-- PROBLEM DESCRIPTION --
Find the line that contains "PE0 else 0.0"; then retype it and each line after it, exactly, through the final line of the data below.

[Items from a dataset]
==================================================

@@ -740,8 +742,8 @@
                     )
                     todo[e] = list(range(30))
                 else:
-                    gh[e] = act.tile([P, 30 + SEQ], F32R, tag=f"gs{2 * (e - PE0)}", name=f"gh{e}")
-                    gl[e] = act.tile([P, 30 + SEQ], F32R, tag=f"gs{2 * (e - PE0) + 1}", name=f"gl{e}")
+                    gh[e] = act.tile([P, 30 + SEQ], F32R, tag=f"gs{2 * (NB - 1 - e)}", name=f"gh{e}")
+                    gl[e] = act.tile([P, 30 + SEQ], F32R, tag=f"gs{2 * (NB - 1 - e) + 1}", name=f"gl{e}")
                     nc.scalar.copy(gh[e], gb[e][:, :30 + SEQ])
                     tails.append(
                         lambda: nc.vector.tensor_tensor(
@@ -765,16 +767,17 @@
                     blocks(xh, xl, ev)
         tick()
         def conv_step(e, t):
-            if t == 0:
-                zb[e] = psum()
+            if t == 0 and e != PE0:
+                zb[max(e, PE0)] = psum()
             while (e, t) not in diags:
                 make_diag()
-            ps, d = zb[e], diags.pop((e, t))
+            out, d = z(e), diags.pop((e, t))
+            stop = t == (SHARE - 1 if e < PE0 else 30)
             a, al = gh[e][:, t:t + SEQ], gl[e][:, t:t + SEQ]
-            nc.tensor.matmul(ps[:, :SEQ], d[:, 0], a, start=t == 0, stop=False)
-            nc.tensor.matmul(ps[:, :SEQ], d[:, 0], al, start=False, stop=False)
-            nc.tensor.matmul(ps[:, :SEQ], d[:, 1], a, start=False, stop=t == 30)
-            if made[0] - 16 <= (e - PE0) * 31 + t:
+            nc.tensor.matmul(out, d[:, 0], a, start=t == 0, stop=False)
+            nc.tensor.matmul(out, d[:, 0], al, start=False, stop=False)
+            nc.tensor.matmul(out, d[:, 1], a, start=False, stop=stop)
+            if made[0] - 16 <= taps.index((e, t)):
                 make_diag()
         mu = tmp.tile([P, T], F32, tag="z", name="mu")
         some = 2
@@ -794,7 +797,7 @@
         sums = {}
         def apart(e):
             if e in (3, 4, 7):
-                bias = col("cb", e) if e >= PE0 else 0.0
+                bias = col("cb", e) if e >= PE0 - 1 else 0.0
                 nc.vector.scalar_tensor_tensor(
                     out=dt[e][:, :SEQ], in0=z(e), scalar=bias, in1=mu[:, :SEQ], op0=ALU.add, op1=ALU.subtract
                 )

==================================================

-- RESULT FOR THIS EXERCISE --
-                bias = col("cb", e) if e >= PE0 else 0.0
+                bias = col("cb", e) if e >= PE0 - 1 else 0.0
                 nc.vector.scalar_tensor_tensor(
                     out=dt[e][:, :SEQ], in0=z(e), scalar=bias, in1=mu[:, :SEQ], op0=ALU.add, op1=ALU.subtract
                 )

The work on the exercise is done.